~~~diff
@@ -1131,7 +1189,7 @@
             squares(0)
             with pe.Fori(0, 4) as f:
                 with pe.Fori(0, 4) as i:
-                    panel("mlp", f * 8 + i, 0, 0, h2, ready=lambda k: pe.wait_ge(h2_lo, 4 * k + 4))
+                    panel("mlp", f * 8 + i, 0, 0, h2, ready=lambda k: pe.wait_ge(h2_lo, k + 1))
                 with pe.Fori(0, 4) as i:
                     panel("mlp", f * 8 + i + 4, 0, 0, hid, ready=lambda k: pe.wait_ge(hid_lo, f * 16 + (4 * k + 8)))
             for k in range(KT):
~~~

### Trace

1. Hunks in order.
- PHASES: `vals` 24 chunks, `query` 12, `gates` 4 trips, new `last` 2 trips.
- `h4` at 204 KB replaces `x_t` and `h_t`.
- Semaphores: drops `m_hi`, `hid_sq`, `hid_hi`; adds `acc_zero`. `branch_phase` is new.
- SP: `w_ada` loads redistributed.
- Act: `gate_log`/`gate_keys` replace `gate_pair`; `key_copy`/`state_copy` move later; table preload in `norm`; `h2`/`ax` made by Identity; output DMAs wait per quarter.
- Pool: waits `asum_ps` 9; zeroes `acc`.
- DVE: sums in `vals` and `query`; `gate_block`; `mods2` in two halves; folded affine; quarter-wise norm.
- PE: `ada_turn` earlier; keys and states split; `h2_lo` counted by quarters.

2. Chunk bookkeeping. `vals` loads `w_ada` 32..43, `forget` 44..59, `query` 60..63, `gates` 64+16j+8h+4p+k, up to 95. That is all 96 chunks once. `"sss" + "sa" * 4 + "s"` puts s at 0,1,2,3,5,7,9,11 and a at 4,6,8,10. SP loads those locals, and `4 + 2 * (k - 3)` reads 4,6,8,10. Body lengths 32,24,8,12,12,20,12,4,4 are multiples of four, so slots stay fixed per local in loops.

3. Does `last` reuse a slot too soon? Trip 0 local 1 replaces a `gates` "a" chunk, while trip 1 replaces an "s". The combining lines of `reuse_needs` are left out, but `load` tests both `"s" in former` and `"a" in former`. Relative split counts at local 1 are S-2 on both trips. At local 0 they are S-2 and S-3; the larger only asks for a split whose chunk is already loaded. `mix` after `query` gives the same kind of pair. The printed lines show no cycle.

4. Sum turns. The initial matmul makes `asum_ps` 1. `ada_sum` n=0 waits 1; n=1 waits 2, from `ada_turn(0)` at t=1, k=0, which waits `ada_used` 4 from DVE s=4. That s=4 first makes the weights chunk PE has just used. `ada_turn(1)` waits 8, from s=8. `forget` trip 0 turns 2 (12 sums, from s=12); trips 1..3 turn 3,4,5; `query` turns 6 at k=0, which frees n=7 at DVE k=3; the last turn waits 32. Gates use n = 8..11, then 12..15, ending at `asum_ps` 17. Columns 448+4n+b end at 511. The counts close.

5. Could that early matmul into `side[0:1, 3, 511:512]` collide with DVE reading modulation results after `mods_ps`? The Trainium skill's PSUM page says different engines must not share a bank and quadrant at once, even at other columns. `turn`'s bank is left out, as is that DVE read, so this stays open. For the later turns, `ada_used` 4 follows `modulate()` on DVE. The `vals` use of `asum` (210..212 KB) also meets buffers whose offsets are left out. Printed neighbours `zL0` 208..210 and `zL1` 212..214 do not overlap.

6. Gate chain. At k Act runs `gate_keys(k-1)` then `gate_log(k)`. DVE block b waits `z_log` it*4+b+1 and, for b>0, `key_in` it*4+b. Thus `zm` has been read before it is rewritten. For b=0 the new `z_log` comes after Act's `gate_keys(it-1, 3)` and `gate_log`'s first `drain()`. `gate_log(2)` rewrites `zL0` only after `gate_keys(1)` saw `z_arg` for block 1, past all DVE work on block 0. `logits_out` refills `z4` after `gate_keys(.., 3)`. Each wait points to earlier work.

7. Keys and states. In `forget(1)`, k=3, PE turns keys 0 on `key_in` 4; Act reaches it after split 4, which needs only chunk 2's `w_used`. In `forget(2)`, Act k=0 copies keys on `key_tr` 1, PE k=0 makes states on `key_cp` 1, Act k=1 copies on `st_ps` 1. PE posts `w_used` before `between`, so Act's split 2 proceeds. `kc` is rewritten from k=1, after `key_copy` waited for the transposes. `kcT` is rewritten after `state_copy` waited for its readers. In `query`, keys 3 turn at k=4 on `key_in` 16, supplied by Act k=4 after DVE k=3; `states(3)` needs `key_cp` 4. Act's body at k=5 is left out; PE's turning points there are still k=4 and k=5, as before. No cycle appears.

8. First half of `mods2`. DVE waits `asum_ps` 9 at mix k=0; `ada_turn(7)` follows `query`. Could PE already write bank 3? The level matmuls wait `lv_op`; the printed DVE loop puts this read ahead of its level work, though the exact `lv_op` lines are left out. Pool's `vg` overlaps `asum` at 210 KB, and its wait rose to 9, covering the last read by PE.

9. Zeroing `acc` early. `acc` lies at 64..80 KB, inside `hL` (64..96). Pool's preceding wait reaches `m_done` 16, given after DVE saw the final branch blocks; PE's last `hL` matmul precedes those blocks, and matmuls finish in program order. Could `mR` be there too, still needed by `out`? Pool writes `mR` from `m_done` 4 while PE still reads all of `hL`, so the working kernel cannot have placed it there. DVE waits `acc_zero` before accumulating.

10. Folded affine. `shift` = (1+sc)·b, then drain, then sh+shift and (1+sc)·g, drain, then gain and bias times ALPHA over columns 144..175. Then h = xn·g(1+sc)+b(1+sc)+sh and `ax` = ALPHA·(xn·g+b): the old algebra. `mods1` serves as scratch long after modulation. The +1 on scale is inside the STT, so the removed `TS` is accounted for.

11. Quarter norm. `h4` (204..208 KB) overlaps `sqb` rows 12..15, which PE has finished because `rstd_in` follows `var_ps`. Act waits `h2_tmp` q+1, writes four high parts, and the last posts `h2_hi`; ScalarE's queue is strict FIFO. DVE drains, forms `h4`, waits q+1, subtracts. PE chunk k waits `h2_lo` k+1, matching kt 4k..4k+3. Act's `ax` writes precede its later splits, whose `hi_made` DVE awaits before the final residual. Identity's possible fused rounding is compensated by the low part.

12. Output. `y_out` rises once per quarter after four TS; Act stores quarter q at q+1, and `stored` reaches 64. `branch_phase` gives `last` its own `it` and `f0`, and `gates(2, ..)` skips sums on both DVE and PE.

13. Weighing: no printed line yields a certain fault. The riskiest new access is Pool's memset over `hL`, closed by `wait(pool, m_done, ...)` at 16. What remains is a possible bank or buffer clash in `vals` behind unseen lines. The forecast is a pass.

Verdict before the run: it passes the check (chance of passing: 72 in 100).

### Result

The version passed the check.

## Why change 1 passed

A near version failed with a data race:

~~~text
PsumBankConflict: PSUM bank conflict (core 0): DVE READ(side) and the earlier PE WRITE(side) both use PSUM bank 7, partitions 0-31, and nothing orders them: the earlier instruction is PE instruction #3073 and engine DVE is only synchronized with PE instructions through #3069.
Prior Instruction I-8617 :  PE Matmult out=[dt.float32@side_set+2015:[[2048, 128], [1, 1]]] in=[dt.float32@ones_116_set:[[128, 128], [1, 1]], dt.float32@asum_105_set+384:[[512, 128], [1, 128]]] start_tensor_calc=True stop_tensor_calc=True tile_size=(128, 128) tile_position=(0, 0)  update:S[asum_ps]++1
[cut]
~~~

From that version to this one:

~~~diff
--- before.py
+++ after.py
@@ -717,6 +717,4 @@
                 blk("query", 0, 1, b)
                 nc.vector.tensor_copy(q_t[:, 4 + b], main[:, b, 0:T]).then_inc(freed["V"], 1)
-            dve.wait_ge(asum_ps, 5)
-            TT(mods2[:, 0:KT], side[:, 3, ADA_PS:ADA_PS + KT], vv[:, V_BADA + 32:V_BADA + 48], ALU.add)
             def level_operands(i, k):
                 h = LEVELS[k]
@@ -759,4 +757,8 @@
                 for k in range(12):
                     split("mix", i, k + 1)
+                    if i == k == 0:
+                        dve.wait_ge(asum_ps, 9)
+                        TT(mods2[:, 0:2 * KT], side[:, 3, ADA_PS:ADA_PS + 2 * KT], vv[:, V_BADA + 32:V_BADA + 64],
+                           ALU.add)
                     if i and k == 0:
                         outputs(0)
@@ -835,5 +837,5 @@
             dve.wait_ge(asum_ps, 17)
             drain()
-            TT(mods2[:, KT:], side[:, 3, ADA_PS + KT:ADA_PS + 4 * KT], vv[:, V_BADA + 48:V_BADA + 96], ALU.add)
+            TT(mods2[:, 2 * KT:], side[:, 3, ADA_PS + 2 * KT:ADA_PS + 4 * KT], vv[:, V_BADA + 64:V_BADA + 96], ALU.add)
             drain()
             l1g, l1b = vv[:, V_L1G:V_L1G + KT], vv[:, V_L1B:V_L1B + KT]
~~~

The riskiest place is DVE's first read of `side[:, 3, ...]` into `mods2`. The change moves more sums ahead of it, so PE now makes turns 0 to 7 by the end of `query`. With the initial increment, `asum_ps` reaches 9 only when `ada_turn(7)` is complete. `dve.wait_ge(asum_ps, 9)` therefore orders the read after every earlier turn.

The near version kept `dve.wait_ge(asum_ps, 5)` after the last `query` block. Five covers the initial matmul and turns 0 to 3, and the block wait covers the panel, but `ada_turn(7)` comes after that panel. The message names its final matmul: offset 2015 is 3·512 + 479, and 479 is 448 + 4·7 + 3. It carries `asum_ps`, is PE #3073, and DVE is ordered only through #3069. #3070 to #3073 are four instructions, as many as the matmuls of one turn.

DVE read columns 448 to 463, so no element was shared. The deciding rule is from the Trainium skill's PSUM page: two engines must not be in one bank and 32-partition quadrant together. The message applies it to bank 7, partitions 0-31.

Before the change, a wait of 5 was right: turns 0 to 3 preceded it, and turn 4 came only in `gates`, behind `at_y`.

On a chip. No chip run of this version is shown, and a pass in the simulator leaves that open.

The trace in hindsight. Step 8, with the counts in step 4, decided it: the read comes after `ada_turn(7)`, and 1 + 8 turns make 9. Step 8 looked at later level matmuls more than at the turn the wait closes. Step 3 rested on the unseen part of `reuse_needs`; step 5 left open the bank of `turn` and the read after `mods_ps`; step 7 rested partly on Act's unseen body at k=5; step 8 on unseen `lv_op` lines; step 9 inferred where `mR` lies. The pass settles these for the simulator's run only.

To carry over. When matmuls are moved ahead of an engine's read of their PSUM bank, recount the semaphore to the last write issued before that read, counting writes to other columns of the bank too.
------------------------------------------------
Problem statement. Every line containing the word "Identity" should be copied from the material.

Finished exercise.
- Act: `gate_log`/`gate_keys` replace `gate_pair`; `key_copy`/`state_copy` move later; table preload in `norm`; `h2`/`ax` made by Identity; output DMAs wait per quarter.
11. Quarter norm. `h4` (204..208 KB) overlaps `sqb` rows 12..15, which PE has finished because `rstd_in` follows `var_ps`. Act waits `h2_tmp` q+1, writes four high parts, and the last posts `h2_hi`; ScalarE's queue is strict FIFO. DVE drains, forms `h4`, waits q+1, subtracts. PE chunk k waits `h2_lo` k+1, matching kt 4k..4k+3. Act's `ax` writes precede its later splits, whose `hi_made` DVE awaits before the final residual. Identity's possible fused rounding is compensated by the low part.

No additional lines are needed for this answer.